▸ **Work request**
Quote exactly, and only, the lines of the material below from the line with "SWA PV matmul" through the line with "2. Numbers. TT".
━━━━━ Input data ━━━━━
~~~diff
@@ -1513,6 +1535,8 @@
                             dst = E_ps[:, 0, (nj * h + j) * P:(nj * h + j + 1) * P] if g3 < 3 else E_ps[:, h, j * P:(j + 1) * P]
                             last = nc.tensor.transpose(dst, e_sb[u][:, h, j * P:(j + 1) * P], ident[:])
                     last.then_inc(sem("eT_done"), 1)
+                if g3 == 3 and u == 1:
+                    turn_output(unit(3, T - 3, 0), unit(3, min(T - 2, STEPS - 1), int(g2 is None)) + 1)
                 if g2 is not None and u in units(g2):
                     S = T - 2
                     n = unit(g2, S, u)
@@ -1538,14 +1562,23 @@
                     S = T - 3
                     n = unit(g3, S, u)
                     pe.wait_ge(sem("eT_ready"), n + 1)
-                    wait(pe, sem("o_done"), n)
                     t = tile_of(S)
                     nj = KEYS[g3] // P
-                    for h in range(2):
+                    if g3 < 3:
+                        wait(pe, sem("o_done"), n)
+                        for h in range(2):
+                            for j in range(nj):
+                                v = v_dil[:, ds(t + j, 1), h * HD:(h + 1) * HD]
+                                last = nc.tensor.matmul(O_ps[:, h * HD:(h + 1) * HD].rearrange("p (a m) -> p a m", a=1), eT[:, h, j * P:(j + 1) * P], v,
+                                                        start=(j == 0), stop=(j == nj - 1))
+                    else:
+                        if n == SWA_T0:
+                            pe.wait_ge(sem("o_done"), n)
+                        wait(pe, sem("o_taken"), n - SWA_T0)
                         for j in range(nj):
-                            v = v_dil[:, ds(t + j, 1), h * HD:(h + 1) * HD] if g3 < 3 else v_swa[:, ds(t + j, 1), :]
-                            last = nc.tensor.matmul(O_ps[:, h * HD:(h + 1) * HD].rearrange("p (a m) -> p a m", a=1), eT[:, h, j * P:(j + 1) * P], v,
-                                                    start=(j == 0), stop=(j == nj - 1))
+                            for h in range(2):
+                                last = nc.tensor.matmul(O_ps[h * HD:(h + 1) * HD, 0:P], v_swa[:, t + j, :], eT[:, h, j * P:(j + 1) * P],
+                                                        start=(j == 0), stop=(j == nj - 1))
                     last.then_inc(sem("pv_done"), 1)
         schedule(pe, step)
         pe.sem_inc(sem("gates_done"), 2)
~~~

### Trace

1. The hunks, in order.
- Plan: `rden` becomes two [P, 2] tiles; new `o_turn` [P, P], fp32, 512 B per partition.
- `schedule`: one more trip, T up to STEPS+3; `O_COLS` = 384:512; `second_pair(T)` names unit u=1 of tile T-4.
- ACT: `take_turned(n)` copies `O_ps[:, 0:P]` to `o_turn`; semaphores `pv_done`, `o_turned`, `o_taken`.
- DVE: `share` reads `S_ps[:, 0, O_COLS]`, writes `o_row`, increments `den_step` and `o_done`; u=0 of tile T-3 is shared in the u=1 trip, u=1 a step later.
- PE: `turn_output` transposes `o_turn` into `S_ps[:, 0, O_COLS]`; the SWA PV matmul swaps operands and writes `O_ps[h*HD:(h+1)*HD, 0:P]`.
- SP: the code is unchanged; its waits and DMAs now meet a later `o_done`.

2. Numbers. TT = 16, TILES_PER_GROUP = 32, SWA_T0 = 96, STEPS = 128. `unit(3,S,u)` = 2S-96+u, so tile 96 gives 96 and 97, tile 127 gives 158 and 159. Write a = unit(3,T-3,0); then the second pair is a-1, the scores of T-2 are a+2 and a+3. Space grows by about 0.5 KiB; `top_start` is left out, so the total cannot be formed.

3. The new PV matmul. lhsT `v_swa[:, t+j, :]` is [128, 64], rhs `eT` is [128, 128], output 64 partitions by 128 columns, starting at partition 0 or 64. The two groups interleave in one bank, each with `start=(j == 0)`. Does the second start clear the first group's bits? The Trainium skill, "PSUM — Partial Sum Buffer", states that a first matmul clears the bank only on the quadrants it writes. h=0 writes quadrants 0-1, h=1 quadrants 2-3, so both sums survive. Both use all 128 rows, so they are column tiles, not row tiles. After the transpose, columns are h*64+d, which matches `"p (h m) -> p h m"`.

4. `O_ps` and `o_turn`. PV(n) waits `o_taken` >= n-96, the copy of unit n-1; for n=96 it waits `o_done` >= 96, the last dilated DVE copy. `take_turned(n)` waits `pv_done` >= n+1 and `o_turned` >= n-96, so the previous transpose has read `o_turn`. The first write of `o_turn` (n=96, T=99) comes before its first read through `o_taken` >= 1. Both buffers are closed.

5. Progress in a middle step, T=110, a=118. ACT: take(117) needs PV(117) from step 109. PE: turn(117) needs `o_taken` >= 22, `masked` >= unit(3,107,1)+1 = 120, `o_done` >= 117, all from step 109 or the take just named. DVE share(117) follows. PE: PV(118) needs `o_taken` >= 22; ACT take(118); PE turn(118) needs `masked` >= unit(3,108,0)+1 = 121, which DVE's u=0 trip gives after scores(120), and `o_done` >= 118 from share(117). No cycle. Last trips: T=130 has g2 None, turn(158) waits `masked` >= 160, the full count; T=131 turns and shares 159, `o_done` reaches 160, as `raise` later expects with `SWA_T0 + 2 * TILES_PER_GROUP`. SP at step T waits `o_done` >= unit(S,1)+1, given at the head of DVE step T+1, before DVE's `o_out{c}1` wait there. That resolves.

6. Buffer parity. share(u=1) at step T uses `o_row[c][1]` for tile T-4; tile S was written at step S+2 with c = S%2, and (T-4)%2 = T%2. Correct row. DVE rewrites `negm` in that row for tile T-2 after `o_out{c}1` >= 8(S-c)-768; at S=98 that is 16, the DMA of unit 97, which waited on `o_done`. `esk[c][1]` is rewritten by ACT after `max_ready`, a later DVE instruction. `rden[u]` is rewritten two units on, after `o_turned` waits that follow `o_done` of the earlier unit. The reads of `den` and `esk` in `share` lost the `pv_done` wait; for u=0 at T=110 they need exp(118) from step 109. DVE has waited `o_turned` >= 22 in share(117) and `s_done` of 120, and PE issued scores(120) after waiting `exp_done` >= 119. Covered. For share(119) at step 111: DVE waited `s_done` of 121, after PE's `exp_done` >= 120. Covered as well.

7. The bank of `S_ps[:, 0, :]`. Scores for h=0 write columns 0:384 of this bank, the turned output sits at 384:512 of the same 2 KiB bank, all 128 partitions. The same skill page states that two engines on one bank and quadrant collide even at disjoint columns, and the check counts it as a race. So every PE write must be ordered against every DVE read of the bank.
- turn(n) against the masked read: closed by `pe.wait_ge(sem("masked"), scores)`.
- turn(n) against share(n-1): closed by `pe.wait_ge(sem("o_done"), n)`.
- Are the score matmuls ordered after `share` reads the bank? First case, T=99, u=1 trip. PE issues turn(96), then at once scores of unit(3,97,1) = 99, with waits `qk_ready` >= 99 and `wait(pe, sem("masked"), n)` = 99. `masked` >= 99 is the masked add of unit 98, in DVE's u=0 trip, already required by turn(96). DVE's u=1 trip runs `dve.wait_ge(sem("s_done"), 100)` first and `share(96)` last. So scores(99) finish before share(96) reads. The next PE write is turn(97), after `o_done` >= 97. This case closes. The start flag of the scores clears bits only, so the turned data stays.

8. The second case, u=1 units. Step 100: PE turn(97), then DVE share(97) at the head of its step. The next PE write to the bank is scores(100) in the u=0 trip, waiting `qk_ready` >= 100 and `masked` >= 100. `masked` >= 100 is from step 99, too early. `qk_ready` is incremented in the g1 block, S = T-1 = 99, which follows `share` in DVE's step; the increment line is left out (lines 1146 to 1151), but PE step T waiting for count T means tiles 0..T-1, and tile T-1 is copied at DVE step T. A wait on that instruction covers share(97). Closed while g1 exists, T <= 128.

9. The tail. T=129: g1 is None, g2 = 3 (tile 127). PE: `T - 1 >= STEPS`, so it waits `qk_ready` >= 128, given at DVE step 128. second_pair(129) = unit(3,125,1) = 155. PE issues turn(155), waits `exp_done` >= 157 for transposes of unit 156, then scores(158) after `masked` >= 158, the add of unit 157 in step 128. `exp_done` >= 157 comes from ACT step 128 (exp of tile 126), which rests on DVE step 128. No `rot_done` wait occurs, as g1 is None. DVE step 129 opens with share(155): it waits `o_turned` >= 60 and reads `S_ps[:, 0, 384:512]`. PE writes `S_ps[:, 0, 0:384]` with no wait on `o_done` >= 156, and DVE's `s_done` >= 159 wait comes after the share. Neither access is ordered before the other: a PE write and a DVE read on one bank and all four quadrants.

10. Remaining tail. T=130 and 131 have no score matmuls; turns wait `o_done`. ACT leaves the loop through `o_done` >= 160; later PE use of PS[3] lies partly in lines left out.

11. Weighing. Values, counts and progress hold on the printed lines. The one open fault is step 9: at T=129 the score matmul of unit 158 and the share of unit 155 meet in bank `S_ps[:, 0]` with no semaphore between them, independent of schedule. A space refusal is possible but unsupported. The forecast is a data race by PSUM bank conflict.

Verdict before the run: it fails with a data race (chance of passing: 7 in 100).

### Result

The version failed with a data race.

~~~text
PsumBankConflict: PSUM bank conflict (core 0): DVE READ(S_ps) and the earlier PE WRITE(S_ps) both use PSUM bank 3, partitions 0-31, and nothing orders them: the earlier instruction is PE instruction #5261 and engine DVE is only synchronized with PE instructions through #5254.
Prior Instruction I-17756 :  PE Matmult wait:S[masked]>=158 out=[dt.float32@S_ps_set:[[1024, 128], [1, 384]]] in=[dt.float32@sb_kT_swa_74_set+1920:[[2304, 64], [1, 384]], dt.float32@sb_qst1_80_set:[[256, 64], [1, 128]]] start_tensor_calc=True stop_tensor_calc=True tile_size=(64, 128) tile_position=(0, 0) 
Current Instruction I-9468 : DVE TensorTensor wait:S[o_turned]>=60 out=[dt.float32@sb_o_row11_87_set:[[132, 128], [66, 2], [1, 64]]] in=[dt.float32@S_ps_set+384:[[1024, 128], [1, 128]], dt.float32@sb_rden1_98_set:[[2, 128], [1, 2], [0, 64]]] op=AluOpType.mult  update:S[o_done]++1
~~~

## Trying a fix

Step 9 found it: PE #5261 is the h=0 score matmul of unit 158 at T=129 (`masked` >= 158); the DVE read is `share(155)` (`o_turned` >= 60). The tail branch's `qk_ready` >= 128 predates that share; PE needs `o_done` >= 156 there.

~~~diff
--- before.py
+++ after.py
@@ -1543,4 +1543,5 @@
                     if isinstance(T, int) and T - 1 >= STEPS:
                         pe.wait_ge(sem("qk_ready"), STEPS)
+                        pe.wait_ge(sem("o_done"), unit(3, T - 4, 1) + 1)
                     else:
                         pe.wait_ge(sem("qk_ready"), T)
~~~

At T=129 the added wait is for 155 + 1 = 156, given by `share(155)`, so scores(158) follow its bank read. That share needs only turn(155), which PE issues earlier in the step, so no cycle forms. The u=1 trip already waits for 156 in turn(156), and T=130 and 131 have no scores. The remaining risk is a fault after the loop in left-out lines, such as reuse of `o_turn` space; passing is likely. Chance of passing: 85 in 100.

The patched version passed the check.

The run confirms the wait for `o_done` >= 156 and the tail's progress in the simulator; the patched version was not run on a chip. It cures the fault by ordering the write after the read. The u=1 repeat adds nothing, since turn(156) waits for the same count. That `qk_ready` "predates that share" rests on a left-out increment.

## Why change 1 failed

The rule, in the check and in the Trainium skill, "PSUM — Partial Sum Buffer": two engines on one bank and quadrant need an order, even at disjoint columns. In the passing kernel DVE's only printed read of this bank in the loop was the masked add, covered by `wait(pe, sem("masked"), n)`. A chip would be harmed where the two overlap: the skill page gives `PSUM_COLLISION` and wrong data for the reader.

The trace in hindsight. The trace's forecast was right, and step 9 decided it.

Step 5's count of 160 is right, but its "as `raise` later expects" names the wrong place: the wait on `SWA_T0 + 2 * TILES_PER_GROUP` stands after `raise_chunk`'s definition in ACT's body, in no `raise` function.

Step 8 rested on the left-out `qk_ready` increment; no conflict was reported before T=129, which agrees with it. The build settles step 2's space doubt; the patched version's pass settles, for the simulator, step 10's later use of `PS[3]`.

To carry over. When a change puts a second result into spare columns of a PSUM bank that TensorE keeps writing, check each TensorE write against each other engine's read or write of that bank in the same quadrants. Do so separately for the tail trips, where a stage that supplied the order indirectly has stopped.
━━━━━
▸ **Reply to the task**
- PE: `turn_output` transposes `o_turn` into `S_ps[:, 0, O_COLS]`; the SWA PV matmul swaps operands and writes `O_ps[h*HD:(h+1)*HD, 0:P]`.
- SP: the code is unchanged; its waits and DMAs now meet a later `o_done`.

2. Numbers. TT = 16, TILES_PER_GROUP = 32, SWA_T0 = 96, STEPS = 128. `unit(3,S,u)` = 2S-96+u, so tile 96 gives 96 and 97, tile 127 gives 158 and 159. Write a = unit(3,T-3,0); then the second pair is a-1, the scores of T-2 are a+2 and a+3. Space grows by about 0.5 KiB; `top_start` is left out, so the total cannot be formed.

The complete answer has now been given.